- Exercise
Within these entries, which lines include the string "factors"? Copy each one.

══════

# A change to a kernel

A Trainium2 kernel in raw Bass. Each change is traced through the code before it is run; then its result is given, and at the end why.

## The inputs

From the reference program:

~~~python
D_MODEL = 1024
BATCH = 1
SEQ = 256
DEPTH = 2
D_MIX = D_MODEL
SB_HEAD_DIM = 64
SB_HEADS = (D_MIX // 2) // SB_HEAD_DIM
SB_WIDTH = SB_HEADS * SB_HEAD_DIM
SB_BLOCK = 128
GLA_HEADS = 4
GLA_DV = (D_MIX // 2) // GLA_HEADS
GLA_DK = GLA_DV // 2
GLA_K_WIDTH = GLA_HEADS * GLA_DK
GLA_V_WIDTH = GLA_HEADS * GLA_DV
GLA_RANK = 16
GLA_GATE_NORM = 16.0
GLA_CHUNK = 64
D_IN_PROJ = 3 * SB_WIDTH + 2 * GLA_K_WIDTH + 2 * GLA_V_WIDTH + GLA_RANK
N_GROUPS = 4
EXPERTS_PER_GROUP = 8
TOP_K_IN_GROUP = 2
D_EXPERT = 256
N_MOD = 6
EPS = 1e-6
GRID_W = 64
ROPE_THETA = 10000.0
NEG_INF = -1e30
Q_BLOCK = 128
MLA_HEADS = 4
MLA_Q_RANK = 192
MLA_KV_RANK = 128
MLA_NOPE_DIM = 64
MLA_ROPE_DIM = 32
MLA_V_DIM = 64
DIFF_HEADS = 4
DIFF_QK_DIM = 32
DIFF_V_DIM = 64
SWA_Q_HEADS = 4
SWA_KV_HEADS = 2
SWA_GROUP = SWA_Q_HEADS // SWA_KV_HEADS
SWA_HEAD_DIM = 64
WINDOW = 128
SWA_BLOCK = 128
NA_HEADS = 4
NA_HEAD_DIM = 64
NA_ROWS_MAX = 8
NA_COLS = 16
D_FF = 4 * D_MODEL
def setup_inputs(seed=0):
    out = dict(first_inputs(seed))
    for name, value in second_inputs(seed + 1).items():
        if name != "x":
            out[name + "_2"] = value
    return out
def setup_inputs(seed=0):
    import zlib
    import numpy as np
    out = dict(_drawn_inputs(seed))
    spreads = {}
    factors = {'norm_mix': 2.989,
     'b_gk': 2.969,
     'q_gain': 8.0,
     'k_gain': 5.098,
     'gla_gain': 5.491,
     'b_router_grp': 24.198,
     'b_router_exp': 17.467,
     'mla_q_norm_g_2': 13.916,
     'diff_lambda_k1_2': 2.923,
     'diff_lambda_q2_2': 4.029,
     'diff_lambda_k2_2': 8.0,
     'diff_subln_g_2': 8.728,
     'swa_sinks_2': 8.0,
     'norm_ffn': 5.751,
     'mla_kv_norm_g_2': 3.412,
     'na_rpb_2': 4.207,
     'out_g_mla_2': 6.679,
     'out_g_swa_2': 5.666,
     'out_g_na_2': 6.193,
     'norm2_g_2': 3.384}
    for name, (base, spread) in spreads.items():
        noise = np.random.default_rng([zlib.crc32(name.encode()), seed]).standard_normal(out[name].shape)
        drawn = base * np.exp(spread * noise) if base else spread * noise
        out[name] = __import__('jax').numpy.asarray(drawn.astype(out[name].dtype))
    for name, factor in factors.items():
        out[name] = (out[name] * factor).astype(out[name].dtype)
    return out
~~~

══════

- Completed task
    factors = {'norm_mix': 2.989,
    for name, factor in factors.items():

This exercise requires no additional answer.